What you need to do:
Whenever a line below holds the word "ITEMS", copy that line.
===
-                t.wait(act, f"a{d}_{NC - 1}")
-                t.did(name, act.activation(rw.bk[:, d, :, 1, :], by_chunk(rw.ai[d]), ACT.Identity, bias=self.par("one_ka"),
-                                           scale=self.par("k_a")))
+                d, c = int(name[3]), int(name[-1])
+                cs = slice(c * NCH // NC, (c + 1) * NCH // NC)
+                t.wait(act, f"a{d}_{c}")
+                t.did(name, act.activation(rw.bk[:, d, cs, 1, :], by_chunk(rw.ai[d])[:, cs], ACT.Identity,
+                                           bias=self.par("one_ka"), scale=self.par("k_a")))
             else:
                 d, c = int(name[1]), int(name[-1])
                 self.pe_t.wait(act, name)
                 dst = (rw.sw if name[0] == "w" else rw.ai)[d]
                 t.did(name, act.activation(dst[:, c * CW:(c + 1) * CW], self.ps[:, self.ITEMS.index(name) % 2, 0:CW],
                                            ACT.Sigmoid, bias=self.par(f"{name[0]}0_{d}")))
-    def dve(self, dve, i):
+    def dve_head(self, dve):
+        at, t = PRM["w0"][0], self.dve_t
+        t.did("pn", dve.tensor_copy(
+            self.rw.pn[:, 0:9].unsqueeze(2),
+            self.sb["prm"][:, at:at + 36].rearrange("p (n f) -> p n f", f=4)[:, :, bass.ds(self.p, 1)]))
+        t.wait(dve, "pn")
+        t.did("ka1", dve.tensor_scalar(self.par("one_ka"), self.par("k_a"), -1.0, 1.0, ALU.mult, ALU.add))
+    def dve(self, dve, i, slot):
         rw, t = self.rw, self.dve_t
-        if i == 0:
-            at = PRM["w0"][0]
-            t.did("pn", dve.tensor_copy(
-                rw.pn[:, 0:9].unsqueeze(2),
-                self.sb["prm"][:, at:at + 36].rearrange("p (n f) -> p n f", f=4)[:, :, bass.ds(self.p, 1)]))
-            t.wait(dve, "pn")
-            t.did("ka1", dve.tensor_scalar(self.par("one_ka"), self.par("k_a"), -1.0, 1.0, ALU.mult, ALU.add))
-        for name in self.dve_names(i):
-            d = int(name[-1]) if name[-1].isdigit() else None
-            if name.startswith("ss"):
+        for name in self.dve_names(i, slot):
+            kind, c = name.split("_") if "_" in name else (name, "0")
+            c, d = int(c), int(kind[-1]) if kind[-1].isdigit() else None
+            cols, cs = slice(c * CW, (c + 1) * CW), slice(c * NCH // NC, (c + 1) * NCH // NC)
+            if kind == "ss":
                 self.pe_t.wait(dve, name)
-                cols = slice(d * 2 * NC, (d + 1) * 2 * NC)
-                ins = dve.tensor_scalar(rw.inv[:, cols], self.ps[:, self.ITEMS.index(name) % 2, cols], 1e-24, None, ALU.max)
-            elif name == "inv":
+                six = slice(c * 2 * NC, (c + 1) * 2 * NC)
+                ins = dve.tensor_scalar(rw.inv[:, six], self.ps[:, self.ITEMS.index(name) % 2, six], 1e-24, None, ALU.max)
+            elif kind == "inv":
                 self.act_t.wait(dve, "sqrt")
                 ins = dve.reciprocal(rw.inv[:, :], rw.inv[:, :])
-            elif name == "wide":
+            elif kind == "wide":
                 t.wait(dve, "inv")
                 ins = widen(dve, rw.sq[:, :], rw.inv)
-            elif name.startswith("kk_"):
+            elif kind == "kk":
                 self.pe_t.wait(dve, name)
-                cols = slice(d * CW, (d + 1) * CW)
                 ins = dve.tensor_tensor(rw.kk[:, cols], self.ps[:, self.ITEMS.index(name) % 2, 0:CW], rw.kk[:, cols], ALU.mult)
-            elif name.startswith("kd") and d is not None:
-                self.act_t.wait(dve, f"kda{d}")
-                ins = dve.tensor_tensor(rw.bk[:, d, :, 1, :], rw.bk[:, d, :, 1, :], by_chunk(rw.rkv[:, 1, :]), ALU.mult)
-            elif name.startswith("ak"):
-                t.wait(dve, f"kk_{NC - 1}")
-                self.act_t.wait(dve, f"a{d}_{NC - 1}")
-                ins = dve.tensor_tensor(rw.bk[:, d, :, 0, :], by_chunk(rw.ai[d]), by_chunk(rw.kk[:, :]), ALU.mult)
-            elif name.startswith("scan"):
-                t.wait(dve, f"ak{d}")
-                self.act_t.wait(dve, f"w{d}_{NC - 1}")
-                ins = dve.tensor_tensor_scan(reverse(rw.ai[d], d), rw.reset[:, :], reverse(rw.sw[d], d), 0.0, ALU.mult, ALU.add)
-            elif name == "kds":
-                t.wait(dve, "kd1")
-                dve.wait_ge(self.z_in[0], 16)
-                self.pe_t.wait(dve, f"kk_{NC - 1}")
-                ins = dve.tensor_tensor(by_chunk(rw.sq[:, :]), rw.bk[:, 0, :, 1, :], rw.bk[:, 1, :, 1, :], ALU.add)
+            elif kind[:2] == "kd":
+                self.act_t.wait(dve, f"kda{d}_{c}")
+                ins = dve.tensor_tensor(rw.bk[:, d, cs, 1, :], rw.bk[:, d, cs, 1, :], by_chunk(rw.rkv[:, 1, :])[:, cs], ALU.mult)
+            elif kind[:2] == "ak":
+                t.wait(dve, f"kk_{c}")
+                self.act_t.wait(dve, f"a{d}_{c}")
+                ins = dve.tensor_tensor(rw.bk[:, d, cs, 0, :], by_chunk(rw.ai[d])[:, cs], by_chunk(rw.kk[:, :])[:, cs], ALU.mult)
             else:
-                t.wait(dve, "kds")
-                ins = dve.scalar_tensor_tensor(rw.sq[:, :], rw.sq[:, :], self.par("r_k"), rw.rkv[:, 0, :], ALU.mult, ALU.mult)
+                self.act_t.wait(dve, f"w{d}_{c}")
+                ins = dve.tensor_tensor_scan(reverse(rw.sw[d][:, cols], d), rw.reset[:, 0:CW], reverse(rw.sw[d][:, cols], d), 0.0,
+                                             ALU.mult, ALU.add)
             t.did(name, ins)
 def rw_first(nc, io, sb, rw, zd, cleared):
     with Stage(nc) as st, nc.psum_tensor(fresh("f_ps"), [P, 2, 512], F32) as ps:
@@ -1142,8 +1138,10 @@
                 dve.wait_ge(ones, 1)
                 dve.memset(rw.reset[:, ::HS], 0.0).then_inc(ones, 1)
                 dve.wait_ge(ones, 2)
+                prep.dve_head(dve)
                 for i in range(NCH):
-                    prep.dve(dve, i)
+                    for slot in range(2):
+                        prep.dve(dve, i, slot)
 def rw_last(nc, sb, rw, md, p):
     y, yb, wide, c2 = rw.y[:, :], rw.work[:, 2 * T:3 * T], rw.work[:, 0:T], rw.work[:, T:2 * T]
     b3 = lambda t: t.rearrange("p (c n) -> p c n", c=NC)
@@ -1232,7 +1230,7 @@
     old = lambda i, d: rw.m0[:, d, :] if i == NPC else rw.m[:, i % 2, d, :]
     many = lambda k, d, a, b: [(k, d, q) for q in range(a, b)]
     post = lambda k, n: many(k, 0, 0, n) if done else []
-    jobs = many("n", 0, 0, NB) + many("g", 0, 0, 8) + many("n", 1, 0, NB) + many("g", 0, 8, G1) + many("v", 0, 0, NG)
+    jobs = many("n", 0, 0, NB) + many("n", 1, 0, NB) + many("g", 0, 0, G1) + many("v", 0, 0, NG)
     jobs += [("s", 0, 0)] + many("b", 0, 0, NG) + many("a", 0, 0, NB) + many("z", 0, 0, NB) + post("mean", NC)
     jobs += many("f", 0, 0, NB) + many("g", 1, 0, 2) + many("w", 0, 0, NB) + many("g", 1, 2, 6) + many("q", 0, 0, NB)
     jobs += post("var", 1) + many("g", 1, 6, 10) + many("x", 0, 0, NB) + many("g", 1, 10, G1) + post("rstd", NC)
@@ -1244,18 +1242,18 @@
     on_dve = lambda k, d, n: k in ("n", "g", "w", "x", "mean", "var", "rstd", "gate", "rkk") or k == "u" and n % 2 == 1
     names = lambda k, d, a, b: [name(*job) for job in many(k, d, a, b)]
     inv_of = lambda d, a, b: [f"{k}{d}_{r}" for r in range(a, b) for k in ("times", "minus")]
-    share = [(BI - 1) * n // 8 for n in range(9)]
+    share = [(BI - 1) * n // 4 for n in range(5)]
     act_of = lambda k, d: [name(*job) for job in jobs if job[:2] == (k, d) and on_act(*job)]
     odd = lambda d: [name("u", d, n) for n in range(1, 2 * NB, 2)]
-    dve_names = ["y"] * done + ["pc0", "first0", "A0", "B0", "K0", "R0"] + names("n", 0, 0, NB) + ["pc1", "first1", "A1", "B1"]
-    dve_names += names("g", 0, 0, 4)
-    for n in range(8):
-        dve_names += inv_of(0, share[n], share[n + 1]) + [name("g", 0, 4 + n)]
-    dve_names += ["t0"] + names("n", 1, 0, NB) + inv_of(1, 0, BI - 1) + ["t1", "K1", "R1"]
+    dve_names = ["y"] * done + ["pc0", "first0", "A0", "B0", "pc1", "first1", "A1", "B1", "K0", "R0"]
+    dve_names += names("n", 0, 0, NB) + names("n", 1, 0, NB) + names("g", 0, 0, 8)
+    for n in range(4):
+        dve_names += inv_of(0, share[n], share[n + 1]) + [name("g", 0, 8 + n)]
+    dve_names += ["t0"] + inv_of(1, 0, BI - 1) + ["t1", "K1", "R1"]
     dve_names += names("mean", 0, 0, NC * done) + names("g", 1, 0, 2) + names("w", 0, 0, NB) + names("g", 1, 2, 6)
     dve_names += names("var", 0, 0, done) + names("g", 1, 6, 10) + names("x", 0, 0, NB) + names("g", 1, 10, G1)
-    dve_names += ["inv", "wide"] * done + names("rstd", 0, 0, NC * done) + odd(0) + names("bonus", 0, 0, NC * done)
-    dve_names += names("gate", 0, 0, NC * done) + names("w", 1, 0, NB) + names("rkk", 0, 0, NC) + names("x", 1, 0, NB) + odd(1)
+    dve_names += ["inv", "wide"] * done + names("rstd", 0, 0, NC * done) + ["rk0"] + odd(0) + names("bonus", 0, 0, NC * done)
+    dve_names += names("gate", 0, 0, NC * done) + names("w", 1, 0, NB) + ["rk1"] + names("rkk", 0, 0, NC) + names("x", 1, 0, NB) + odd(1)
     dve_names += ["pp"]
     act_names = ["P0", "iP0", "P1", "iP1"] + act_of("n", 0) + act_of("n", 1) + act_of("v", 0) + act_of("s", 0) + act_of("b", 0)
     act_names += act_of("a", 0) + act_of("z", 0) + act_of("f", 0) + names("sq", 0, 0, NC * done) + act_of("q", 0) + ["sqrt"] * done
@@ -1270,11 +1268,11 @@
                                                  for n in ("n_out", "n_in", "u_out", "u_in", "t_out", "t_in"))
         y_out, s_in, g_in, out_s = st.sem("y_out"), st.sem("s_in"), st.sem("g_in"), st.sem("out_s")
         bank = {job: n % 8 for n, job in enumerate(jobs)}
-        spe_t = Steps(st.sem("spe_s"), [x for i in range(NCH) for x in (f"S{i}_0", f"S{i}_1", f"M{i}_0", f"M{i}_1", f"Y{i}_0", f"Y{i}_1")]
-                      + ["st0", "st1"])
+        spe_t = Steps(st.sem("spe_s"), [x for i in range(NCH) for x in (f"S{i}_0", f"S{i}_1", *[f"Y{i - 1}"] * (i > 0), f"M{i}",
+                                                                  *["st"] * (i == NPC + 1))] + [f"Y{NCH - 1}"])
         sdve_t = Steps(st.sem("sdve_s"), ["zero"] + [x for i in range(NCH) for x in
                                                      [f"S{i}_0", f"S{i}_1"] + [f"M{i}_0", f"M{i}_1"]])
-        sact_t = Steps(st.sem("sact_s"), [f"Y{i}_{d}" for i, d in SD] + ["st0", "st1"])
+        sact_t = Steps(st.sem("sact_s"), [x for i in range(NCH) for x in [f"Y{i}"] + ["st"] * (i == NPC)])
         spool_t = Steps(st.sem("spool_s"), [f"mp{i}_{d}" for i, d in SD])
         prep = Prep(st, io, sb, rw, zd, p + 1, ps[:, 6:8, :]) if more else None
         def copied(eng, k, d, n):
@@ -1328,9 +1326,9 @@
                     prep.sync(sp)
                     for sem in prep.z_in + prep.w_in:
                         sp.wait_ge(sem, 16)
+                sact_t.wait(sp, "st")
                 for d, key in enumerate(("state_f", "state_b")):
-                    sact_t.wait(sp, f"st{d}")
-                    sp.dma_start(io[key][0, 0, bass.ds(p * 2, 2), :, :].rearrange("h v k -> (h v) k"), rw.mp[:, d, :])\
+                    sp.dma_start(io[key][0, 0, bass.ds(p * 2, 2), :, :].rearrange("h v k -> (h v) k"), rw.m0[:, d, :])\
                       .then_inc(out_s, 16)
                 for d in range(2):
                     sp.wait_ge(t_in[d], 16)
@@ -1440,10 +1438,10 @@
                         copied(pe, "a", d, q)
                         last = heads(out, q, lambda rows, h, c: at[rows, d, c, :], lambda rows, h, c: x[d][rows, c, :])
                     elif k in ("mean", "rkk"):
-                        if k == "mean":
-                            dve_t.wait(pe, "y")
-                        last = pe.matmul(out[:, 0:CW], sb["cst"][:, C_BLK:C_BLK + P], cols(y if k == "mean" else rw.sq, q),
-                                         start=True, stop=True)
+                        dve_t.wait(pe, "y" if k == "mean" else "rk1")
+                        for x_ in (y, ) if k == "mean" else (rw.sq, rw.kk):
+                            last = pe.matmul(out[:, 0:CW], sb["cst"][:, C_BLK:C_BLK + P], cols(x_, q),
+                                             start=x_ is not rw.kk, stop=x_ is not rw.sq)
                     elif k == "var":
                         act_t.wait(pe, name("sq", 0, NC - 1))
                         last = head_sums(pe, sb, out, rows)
===
Reply:
                 t.did(name, act.activation(dst[:, c * CW:(c + 1) * CW], self.ps[:, self.ITEMS.index(name) % 2, 0:CW],
-                ins = dve.tensor_scalar(rw.inv[:, cols], self.ps[:, self.ITEMS.index(name) % 2, cols], 1e-24, None, ALU.max)
+                ins = dve.tensor_scalar(rw.inv[:, six], self.ps[:, self.ITEMS.index(name) % 2, six], 1e-24, None, ALU.max)
                 ins = dve.tensor_tensor(rw.kk[:, cols], self.ps[:, self.ITEMS.index(name) % 2, 0:CW], rw.kk[:, cols], ALU.mult)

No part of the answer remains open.